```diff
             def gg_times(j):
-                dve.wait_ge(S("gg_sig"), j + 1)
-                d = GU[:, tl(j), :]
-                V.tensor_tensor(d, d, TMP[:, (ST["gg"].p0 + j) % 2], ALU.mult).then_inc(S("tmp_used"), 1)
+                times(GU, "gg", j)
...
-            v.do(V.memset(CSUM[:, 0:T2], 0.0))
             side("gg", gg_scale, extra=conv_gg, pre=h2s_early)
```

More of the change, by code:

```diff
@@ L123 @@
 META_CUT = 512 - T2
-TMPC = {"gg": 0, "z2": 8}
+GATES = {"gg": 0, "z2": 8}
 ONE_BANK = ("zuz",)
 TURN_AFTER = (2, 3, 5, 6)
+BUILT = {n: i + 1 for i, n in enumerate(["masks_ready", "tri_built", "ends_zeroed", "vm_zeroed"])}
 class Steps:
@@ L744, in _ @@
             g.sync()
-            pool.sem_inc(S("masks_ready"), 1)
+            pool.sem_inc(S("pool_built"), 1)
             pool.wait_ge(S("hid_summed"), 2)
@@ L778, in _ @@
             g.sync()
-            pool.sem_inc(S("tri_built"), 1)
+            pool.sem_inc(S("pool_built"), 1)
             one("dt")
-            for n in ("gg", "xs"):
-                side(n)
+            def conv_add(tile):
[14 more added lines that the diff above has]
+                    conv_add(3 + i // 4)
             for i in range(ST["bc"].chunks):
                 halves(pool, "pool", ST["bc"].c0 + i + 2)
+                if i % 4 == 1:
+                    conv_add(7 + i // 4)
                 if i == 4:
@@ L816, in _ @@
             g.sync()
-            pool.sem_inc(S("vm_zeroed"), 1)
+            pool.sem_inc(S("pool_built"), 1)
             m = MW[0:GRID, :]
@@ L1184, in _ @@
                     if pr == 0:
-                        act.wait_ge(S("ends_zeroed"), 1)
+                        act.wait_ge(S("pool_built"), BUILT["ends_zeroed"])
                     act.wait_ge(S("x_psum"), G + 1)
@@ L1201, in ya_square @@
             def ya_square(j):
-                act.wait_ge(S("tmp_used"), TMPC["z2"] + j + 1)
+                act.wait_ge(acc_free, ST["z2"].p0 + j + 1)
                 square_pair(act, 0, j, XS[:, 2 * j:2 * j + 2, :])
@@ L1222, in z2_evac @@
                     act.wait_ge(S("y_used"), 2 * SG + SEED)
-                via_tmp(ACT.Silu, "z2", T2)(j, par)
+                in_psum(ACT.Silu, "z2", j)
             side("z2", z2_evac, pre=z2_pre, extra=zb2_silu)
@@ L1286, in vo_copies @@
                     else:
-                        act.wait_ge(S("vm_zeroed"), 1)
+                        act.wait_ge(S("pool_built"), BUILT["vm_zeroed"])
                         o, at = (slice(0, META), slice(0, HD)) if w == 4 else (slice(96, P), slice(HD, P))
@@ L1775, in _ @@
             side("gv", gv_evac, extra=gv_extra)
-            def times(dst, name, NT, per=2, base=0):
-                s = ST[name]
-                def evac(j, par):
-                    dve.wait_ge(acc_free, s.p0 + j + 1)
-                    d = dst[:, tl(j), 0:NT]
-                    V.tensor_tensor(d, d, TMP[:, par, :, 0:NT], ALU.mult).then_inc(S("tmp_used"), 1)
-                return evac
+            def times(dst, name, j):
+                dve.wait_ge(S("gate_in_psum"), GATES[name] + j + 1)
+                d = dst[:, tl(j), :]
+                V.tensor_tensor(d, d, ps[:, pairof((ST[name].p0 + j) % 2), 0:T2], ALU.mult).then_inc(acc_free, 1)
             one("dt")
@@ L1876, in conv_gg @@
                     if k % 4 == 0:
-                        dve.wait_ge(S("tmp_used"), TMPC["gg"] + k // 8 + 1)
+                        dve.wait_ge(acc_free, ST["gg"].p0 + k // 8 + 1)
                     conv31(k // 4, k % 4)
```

* * *

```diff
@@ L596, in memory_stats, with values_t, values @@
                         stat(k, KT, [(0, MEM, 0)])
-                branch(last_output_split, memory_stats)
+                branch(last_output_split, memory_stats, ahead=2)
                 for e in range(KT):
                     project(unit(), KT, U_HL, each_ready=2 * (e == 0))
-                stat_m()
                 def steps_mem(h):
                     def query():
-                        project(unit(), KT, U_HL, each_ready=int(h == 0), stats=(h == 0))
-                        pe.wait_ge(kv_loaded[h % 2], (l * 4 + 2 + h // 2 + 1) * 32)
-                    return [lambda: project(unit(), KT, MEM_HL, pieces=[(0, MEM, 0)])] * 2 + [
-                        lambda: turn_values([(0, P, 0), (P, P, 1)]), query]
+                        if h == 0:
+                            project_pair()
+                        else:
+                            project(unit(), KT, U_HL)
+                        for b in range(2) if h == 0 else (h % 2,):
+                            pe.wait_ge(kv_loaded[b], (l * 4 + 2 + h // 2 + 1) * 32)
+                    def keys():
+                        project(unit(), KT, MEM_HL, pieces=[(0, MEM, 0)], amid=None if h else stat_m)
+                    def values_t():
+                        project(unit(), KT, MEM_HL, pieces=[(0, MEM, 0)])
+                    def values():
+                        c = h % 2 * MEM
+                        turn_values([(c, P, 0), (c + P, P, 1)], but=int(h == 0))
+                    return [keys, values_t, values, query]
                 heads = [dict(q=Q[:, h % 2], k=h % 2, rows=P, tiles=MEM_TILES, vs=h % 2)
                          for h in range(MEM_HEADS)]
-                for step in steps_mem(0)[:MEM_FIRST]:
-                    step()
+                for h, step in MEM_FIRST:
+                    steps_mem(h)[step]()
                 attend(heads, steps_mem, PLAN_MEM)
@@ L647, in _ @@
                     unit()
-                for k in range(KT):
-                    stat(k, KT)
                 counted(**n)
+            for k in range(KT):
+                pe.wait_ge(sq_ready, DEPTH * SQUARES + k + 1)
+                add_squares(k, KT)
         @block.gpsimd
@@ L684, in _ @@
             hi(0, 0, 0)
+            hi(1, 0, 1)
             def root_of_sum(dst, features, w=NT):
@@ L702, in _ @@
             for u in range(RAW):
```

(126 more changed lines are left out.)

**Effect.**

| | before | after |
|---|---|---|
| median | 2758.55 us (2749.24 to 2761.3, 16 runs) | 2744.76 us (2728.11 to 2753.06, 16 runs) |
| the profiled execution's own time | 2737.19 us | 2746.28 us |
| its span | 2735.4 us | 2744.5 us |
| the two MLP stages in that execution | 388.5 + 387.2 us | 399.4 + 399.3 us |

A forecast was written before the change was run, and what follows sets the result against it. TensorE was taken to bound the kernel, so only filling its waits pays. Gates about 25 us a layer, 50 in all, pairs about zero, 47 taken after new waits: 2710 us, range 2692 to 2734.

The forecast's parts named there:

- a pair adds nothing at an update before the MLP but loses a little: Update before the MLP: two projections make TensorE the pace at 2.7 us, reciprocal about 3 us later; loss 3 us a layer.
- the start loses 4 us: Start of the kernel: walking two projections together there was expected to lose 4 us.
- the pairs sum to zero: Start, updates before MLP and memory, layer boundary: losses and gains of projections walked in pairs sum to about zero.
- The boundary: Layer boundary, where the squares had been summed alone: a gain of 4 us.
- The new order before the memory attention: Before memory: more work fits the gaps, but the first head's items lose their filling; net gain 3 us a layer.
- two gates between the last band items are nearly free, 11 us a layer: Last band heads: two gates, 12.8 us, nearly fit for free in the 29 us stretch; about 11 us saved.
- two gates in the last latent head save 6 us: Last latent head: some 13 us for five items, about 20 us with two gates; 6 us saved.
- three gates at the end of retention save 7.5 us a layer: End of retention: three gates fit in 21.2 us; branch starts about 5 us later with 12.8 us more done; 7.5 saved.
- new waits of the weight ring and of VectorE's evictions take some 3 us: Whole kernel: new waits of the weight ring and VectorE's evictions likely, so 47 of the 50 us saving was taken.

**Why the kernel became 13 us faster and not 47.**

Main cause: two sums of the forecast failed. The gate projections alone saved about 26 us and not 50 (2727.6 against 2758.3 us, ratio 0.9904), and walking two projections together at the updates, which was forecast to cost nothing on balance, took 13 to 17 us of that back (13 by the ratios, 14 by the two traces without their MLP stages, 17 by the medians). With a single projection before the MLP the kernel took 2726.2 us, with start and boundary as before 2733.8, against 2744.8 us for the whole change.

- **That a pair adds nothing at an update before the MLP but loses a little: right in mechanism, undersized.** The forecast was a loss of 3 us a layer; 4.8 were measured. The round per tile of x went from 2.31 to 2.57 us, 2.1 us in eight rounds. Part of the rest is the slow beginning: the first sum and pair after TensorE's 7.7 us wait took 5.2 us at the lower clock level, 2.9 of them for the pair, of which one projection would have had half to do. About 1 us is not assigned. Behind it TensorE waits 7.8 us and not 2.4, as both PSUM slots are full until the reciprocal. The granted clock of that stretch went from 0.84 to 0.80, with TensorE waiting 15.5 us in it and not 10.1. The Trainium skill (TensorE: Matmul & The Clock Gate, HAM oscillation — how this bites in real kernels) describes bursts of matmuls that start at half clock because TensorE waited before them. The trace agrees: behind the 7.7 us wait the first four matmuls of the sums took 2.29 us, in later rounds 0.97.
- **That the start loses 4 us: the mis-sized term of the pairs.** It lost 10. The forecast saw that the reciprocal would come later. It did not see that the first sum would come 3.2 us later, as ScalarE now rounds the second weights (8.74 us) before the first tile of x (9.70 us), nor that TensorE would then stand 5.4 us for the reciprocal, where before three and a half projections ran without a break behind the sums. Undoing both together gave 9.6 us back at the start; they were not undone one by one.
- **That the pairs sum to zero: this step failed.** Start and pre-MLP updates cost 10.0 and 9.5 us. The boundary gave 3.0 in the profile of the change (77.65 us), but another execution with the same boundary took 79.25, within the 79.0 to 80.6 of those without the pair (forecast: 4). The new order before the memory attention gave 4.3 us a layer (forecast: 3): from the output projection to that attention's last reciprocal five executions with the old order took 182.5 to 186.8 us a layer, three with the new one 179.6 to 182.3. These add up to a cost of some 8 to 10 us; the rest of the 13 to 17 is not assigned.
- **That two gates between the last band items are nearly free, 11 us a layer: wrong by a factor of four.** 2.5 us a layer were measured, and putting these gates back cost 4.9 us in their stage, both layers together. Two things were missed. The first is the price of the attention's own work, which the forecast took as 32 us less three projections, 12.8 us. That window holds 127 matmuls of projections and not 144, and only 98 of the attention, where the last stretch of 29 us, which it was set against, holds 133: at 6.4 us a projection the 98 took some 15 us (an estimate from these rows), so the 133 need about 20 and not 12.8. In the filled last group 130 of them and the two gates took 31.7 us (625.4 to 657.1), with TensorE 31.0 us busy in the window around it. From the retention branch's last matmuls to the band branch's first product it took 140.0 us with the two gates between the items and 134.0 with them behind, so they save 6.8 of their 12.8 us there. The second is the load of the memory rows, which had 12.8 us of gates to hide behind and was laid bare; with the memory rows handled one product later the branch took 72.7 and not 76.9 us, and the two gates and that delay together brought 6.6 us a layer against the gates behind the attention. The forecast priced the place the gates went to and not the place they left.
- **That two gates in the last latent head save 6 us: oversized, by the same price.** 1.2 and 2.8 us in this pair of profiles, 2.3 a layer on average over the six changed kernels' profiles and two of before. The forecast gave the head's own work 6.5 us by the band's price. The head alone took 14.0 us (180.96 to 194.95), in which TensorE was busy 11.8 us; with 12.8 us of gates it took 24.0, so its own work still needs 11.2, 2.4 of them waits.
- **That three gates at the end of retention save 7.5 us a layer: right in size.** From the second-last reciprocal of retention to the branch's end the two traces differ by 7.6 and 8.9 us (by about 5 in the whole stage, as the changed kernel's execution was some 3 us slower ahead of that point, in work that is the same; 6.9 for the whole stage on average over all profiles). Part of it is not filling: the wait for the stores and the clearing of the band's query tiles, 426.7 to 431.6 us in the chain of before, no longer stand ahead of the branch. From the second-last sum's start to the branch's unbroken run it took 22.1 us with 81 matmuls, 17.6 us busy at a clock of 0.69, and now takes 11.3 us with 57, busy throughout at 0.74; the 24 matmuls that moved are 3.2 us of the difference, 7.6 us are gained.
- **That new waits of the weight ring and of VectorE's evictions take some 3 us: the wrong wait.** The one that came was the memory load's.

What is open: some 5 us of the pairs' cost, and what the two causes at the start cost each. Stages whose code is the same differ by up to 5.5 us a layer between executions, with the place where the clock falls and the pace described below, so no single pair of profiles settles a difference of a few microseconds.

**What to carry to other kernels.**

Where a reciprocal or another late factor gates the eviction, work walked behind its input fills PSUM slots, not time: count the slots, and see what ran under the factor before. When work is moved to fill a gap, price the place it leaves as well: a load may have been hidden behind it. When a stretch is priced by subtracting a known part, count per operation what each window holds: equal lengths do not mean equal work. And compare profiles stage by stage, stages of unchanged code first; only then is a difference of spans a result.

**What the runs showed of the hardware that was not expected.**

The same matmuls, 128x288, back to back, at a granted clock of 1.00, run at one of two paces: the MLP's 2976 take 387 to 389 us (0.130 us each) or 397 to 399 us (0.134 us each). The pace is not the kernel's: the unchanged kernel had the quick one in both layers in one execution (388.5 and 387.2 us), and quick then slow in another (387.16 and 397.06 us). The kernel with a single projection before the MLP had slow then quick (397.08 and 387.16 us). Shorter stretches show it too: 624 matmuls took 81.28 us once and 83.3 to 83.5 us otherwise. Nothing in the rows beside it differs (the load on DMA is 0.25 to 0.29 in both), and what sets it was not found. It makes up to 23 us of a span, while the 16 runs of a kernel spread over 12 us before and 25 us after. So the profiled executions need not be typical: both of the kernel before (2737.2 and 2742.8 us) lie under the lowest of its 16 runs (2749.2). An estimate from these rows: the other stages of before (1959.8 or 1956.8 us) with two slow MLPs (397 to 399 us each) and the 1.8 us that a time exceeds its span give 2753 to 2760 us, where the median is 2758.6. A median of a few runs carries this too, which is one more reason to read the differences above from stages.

---

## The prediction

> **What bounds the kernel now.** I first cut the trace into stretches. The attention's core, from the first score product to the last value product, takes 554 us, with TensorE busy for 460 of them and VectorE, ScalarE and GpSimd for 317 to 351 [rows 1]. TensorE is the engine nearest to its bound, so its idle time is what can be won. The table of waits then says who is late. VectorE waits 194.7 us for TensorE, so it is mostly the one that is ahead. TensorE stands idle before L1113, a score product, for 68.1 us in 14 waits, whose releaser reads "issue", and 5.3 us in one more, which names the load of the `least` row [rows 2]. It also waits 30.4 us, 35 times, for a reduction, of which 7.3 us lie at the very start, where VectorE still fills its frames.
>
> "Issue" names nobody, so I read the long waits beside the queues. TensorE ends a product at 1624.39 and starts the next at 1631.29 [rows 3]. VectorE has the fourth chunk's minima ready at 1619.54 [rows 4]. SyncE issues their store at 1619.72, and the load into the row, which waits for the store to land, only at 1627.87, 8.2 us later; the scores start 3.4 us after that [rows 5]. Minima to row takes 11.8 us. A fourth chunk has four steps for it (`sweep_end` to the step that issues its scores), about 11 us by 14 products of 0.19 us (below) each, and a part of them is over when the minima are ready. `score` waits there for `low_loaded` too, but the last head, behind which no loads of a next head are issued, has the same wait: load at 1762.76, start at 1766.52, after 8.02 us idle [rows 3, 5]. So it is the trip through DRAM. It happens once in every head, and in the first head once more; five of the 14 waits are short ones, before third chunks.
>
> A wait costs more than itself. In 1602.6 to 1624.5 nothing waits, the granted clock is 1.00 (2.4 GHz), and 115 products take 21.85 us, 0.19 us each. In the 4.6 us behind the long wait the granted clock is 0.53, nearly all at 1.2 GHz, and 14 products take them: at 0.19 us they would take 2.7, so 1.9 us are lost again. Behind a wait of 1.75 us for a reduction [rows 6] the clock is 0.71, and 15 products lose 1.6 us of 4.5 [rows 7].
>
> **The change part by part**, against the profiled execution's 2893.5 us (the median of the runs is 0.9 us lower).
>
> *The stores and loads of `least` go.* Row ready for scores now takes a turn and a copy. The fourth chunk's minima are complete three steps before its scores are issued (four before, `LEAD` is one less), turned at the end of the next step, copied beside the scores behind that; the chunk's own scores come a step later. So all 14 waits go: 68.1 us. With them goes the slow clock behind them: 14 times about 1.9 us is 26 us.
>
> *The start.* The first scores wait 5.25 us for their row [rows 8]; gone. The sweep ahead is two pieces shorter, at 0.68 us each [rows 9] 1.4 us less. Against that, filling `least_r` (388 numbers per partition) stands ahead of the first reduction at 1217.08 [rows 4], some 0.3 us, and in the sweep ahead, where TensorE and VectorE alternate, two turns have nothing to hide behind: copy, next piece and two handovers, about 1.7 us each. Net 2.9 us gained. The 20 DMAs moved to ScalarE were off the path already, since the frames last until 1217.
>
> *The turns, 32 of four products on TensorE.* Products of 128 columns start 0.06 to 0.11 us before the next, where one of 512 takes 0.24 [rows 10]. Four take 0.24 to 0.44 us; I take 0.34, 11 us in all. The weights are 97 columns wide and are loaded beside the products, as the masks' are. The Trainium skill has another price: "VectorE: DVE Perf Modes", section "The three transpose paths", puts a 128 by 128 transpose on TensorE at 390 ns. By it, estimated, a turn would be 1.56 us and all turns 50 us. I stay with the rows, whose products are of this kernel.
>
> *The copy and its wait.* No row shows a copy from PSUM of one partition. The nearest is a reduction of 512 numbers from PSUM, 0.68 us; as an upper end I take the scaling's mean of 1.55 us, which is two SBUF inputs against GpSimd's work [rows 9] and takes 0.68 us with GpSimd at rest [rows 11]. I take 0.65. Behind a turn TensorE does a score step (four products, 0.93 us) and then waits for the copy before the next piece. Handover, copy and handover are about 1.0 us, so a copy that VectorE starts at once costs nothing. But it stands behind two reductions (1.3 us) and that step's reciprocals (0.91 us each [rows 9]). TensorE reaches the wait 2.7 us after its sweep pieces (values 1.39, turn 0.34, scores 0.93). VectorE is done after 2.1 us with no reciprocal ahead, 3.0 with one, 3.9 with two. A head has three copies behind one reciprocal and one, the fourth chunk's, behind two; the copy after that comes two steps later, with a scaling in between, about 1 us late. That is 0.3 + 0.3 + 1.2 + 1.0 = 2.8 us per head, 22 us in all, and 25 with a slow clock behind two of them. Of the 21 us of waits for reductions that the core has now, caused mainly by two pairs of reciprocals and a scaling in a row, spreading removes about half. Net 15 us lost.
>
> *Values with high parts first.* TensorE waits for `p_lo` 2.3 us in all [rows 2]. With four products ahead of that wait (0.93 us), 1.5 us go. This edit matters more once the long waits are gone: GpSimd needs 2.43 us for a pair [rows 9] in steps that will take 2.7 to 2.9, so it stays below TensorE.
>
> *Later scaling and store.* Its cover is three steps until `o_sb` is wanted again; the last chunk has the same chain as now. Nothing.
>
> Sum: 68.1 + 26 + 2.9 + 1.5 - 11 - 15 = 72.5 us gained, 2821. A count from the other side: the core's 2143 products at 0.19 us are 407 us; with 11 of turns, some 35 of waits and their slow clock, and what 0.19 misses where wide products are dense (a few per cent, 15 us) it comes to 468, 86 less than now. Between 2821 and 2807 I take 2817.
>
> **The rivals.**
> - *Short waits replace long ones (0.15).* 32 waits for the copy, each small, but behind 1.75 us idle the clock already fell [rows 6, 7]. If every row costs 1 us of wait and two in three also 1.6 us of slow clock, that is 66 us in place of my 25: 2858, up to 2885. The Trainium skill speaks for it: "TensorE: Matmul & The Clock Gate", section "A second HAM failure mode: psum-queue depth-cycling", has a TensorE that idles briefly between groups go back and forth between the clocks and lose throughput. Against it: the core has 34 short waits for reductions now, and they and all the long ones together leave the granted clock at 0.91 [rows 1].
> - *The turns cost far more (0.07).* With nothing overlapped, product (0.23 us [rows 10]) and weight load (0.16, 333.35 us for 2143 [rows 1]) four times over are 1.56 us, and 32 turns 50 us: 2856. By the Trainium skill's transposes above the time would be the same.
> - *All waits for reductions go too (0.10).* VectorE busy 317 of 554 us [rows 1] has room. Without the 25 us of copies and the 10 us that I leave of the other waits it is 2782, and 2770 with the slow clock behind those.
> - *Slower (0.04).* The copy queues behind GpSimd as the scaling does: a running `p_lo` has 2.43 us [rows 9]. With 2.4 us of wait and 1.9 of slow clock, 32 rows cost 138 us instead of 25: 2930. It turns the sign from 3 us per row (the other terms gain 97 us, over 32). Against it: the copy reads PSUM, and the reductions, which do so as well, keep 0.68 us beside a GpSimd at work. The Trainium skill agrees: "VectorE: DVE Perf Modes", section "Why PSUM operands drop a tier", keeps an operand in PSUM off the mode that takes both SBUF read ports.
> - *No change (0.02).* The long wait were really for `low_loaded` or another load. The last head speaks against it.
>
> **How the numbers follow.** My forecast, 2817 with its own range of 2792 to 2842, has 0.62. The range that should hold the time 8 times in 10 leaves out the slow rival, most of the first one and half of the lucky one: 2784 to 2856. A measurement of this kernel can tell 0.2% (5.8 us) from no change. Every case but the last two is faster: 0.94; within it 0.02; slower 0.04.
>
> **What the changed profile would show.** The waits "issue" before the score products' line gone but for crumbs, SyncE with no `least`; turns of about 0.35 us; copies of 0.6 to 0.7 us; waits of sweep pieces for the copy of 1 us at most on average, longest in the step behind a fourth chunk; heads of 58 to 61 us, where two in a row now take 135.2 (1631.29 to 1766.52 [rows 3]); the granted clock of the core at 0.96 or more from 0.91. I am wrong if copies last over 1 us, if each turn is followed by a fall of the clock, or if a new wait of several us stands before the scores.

### Work instructions
In the records above, the line with "- a pair adds" marks the start and the line with "- The boundary: Layer" marks the end; copy that stretch exactly, both lines included, and nothing else.

### Task response
- a pair adds nothing at an update before the MLP but loses a little: Update before the MLP: two projections make TensorE the pace at 2.7 us, reciprocal about 3 us later; loss 3 us a layer.
- the start loses 4 us: Start of the kernel: walking two projections together there was expected to lose 4 us.
- the pairs sum to zero: Start, updates before MLP and memory, layer boundary: losses and gains of projections walked in pairs sum to about zero.
- The boundary: Layer boundary, where the squares had been summed alone: a gain of 4 us.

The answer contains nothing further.